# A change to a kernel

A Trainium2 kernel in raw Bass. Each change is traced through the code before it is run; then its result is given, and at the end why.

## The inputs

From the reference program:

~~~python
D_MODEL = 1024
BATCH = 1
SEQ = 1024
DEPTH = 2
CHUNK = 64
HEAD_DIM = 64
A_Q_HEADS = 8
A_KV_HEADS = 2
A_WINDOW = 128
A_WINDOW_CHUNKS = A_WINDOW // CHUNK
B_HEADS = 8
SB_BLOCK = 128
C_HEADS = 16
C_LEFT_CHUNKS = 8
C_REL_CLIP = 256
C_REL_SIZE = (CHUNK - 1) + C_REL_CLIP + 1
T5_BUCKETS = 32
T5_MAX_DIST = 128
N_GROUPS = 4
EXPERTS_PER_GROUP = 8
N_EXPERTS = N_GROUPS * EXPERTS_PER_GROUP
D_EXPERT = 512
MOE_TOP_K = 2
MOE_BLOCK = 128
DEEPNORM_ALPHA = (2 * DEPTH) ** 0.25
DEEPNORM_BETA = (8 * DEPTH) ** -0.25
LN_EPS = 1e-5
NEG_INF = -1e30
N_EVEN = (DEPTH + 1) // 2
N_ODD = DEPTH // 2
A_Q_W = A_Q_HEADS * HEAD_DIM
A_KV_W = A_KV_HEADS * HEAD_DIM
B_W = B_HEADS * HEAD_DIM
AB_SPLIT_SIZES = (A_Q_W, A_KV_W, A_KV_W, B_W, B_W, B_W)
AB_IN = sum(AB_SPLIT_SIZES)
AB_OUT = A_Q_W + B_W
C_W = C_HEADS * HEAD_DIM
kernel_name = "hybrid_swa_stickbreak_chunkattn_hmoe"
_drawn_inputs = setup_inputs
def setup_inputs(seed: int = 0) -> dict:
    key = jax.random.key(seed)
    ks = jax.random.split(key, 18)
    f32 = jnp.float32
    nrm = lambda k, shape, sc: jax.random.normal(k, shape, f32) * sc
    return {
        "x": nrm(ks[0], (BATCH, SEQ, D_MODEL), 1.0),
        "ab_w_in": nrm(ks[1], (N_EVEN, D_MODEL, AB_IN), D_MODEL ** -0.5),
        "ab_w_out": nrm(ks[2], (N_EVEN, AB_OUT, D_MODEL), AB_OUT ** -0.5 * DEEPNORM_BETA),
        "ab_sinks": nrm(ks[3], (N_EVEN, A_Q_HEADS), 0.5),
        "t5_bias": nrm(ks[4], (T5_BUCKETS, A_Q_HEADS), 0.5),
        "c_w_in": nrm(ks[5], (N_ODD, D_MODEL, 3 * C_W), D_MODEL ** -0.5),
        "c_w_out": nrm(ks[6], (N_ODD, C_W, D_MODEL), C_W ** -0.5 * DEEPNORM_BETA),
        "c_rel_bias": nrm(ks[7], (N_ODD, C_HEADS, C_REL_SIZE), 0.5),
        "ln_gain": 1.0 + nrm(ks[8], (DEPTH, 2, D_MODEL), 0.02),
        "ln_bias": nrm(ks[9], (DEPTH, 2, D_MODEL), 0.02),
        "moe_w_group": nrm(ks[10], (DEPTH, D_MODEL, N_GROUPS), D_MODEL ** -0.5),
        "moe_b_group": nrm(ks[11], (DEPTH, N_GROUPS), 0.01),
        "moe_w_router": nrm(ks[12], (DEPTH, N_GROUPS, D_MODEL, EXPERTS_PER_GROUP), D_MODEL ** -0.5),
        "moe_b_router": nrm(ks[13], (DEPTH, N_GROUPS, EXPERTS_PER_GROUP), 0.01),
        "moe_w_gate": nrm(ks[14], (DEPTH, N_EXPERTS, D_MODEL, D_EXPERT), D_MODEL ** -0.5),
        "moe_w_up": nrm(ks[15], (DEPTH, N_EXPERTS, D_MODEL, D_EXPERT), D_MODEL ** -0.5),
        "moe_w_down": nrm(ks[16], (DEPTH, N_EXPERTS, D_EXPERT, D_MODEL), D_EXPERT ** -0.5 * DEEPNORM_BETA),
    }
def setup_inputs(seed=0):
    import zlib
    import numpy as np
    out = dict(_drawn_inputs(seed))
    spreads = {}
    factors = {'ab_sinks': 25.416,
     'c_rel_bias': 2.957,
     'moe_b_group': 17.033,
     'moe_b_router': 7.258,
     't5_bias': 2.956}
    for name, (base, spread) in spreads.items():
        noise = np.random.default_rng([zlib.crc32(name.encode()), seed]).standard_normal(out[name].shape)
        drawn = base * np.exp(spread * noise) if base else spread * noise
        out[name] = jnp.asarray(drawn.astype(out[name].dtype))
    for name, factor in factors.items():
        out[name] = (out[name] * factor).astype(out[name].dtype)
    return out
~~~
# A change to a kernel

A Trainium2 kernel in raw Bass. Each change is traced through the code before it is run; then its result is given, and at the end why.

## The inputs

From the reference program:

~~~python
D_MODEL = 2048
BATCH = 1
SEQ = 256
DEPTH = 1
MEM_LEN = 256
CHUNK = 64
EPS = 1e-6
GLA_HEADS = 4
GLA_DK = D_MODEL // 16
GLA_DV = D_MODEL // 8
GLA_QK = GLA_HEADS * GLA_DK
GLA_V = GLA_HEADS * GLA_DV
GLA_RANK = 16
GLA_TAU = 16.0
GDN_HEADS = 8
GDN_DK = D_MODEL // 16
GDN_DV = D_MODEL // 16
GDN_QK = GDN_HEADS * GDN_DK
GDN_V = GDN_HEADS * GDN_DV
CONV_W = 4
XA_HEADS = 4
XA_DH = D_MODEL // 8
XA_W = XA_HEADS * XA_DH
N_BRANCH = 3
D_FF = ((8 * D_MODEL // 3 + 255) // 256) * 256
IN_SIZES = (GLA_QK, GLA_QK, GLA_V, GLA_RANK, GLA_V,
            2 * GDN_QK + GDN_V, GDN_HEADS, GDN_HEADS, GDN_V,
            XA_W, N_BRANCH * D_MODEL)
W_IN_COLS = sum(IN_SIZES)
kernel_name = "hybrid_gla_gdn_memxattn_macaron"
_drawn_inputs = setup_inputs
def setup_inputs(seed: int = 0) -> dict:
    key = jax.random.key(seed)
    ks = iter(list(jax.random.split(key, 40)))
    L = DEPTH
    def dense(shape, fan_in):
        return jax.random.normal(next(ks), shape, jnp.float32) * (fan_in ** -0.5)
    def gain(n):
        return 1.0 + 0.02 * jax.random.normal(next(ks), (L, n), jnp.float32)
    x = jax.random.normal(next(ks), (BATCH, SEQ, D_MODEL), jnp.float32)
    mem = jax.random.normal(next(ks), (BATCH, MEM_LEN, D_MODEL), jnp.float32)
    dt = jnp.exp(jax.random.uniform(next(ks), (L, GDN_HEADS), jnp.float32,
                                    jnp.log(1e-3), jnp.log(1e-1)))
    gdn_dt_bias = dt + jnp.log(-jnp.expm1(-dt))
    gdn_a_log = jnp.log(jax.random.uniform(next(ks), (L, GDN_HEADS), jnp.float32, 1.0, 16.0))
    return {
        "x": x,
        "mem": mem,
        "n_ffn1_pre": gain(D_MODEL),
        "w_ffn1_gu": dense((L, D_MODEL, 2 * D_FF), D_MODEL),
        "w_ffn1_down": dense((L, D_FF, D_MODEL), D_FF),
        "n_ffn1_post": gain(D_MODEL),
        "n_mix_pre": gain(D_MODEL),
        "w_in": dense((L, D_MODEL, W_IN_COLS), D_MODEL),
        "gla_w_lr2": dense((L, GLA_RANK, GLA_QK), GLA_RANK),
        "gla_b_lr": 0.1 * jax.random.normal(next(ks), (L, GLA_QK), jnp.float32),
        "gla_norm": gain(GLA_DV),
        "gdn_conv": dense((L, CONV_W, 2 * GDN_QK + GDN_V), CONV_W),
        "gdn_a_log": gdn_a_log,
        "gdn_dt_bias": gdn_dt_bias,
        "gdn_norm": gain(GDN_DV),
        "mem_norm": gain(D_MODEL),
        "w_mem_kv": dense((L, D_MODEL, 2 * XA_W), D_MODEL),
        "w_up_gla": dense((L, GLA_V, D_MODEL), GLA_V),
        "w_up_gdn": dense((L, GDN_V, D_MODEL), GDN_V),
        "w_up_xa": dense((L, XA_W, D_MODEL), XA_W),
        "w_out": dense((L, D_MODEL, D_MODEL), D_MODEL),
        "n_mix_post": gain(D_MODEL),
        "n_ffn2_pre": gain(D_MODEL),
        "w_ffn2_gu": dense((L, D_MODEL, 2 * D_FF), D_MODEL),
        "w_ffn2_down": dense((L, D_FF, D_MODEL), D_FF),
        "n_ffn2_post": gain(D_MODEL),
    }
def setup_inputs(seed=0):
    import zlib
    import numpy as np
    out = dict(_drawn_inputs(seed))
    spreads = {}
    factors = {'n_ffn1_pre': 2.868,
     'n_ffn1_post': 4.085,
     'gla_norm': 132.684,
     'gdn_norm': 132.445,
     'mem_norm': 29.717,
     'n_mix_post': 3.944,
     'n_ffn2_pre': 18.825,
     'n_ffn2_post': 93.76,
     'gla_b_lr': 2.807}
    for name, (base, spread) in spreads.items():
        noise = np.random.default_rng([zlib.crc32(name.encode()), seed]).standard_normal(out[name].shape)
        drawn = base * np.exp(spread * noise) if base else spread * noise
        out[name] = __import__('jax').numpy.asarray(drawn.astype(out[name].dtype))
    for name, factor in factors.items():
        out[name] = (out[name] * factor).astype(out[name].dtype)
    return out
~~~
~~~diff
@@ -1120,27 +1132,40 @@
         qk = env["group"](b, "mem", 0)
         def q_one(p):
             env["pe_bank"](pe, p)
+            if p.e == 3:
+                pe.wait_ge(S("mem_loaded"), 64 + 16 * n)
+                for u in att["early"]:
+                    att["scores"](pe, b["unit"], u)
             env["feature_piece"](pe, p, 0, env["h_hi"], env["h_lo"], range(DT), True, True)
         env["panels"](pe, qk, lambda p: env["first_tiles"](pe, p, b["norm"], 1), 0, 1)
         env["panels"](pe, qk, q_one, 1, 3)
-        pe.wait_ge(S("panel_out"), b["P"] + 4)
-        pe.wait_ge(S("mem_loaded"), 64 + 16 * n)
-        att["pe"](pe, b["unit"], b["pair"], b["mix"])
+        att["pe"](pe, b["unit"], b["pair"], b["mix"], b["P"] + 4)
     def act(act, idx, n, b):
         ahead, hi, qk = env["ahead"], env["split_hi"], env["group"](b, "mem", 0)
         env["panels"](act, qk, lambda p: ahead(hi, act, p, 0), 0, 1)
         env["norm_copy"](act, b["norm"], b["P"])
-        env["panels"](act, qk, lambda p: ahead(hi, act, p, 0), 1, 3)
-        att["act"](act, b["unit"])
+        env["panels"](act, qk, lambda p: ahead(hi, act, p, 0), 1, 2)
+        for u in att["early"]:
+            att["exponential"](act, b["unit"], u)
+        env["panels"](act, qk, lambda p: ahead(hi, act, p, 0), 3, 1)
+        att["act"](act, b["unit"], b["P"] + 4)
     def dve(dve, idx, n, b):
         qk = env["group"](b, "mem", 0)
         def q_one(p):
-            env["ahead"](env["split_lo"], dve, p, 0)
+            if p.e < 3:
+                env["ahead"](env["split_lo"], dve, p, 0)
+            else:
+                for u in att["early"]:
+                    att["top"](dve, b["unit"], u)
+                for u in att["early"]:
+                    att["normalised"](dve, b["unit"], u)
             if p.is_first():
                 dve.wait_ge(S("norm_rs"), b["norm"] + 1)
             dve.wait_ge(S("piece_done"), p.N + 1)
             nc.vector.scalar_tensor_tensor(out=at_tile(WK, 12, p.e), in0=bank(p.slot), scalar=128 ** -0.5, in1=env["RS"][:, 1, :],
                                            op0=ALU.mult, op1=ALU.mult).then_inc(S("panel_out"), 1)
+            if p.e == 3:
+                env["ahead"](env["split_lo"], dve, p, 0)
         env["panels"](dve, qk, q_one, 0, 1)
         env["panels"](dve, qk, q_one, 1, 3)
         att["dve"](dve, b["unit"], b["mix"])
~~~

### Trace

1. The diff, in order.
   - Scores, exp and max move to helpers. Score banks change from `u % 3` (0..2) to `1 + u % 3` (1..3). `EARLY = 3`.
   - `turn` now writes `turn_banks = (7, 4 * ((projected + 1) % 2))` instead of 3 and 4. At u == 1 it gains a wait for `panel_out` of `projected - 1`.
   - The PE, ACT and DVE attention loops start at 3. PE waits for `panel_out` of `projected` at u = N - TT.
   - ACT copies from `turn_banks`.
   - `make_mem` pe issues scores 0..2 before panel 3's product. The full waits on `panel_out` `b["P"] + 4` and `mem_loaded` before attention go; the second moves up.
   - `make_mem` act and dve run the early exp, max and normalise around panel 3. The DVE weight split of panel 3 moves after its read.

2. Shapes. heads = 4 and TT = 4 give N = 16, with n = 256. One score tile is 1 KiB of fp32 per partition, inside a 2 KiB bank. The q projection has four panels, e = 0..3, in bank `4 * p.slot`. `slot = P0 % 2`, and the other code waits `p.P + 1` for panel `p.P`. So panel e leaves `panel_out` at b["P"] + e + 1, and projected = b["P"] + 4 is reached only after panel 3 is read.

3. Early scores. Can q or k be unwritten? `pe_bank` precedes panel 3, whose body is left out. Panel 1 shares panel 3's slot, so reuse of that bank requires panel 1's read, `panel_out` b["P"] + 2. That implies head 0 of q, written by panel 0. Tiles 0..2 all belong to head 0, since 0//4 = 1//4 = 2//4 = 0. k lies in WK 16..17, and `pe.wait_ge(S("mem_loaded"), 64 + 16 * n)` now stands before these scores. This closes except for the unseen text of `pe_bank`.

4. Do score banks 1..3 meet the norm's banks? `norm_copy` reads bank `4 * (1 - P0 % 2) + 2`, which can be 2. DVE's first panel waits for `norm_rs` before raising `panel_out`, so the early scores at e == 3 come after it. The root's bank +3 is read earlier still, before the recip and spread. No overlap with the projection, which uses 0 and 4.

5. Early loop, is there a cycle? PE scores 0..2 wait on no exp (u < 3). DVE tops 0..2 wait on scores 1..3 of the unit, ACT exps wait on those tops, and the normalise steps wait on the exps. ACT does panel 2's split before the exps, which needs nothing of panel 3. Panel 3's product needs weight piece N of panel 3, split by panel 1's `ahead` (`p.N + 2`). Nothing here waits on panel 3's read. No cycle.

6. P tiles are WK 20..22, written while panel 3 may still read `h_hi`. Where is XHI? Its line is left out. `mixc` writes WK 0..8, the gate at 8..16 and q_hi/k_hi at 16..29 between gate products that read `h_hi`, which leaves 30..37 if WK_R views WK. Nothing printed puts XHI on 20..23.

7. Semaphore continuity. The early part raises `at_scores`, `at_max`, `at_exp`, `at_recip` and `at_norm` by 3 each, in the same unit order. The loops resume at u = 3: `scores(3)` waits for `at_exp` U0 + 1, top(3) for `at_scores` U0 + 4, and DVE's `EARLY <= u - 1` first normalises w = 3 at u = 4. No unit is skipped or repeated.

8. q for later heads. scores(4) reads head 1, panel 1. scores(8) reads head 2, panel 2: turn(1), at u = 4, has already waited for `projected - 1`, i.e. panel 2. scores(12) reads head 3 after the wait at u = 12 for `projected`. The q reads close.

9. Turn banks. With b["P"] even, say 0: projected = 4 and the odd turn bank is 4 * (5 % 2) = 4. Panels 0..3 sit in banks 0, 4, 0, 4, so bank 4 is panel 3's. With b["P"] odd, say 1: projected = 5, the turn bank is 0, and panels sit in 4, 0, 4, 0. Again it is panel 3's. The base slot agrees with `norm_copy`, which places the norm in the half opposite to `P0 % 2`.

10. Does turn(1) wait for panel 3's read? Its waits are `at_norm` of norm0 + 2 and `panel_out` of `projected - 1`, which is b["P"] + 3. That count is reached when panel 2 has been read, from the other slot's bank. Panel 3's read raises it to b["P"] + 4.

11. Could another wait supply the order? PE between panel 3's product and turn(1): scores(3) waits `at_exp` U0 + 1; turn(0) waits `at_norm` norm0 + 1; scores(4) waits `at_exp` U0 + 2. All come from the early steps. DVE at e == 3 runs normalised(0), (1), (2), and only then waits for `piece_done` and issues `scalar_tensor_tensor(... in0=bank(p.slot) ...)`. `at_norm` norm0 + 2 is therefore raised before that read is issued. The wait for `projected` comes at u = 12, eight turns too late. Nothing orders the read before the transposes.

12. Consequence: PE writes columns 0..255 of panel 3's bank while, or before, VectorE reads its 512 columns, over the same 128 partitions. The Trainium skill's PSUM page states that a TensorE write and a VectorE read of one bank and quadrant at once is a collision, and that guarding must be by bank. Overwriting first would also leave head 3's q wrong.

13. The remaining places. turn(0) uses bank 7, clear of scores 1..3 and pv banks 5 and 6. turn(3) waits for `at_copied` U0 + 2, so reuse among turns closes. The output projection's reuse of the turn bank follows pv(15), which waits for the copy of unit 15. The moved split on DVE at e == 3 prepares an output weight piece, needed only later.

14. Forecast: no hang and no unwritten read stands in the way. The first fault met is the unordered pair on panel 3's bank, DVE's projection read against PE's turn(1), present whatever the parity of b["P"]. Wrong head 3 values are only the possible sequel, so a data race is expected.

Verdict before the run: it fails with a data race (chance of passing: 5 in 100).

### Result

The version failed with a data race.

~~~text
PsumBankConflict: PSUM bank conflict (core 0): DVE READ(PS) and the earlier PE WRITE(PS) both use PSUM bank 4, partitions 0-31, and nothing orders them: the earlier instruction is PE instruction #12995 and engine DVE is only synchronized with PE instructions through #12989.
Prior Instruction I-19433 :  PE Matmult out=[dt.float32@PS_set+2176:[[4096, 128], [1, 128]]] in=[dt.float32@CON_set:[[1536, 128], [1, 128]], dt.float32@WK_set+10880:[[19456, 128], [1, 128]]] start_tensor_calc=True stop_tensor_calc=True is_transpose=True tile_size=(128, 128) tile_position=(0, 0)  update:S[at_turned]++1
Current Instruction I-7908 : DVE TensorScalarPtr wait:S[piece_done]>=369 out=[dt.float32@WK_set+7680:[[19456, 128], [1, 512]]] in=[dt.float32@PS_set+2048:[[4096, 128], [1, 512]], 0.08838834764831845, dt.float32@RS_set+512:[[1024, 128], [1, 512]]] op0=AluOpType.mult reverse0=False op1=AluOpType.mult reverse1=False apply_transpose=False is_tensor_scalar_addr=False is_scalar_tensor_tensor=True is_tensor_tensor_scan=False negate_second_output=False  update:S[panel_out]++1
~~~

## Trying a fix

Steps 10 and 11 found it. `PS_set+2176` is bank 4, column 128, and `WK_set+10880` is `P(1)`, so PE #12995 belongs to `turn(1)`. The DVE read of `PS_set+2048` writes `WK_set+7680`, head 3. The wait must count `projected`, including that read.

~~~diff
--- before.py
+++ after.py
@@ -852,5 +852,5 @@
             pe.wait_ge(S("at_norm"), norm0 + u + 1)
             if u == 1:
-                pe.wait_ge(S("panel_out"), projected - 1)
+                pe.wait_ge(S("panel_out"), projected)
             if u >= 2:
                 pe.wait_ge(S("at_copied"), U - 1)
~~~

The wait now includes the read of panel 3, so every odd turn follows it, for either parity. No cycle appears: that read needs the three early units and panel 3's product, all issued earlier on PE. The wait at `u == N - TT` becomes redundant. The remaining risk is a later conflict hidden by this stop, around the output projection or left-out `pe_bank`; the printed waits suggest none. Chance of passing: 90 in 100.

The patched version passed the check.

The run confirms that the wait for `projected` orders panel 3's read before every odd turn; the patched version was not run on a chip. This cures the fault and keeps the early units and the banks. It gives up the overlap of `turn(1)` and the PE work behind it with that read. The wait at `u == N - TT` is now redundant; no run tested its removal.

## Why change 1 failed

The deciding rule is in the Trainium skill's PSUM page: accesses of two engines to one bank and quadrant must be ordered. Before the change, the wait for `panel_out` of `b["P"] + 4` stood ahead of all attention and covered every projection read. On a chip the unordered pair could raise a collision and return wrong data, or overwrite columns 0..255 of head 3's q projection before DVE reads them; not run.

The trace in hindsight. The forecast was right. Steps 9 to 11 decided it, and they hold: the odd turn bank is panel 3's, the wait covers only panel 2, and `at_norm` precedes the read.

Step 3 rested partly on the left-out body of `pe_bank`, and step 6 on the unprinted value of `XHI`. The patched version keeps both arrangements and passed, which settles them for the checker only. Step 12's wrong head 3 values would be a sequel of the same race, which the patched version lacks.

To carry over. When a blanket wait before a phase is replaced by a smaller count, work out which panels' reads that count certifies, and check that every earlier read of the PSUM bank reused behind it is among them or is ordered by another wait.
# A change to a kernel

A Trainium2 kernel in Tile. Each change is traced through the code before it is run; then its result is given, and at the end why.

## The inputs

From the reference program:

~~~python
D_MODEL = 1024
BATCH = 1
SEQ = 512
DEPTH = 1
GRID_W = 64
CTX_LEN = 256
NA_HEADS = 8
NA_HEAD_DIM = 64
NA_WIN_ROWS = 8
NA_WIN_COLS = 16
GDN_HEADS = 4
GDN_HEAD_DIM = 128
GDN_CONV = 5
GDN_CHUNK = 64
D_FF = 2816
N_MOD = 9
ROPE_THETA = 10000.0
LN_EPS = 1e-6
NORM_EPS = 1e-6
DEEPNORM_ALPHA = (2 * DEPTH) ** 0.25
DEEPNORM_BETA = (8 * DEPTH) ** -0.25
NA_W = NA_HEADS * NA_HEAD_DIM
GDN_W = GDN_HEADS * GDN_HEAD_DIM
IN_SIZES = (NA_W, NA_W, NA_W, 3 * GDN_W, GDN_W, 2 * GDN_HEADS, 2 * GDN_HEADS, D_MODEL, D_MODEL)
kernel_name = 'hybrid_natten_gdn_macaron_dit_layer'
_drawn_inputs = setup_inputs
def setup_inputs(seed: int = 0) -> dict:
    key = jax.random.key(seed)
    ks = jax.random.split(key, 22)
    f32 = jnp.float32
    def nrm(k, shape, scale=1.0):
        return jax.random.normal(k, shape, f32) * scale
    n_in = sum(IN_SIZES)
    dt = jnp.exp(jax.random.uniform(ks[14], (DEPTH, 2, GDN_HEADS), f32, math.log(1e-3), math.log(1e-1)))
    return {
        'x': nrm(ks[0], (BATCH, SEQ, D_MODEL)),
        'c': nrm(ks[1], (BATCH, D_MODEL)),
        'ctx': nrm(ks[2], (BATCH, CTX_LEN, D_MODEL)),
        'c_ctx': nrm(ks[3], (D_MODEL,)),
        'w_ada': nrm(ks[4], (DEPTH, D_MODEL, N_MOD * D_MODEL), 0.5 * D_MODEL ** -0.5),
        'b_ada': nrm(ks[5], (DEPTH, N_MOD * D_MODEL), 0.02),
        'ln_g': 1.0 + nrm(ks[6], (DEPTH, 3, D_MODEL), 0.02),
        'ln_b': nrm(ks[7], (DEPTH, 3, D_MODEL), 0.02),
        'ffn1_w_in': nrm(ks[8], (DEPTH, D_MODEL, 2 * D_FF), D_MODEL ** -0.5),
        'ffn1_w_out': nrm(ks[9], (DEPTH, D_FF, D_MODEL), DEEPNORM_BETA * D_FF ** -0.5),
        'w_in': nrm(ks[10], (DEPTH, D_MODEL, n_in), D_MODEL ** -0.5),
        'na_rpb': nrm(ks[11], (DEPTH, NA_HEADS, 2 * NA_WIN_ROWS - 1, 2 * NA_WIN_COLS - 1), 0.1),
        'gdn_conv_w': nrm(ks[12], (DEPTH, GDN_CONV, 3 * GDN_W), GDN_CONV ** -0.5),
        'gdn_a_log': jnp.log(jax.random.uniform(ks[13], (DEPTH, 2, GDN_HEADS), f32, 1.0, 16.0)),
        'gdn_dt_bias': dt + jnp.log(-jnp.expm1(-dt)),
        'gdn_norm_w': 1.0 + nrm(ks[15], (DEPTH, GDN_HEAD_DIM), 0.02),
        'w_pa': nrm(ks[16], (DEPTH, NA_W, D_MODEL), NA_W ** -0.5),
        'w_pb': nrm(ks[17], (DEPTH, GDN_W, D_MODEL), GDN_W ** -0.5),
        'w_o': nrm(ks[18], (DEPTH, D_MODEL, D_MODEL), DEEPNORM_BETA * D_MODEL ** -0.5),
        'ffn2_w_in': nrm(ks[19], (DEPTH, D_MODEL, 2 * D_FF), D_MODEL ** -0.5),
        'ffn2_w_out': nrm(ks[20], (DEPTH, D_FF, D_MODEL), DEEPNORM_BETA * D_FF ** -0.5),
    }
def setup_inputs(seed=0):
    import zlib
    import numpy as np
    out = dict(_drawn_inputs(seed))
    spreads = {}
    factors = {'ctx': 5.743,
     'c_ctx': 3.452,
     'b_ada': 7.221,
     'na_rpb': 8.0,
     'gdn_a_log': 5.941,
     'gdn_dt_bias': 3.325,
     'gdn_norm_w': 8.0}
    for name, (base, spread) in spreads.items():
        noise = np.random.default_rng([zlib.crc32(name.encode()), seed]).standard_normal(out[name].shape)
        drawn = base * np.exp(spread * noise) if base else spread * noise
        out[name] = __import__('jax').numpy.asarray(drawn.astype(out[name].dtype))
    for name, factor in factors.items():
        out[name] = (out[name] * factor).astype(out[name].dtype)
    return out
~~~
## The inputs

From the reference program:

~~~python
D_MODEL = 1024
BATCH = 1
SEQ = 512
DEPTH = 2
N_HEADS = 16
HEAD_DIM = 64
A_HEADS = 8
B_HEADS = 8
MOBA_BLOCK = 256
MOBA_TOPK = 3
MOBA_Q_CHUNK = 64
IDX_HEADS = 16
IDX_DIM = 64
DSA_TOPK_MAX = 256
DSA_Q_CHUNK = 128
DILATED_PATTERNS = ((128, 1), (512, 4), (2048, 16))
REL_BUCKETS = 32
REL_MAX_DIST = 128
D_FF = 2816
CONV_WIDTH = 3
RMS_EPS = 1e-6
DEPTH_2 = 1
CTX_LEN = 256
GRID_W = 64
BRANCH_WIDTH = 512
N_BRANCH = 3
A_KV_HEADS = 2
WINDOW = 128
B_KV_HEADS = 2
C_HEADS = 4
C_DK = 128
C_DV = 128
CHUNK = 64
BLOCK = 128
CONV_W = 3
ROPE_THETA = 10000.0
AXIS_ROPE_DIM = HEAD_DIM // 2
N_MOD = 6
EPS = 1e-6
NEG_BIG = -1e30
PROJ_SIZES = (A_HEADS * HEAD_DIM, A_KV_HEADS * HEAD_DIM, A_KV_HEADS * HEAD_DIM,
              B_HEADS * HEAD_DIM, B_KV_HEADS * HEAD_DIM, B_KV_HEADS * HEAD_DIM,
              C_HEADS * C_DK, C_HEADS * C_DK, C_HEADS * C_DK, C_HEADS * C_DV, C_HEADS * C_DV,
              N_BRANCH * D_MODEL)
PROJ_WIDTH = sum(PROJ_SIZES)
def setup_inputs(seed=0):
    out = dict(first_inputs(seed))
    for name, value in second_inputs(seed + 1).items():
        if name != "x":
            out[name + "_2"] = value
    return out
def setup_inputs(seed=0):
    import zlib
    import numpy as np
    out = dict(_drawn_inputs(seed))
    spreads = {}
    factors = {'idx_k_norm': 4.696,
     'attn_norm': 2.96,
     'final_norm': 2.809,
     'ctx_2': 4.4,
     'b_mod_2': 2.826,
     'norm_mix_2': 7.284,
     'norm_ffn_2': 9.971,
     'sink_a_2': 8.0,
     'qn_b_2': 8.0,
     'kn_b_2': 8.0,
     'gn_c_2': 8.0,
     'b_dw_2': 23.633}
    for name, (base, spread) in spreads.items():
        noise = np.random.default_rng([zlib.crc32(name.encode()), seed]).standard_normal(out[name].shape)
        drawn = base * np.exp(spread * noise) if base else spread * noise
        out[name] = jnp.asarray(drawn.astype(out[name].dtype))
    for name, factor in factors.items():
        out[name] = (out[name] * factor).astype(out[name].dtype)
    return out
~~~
++++++++
● Problem
When the word "moves" shows up in a line of the entries, report that line.

● Task answer
   - `make_mem` pe issues scores 0..2 before panel 3's product. The full waits on `panel_out` `b["P"] + 4` and `mem_loaded` before attention go; the second moves up.
   - `make_mem` act and dve run the early exp, max and normalise around panel 3. The DVE weight split of panel 3 moves after its read.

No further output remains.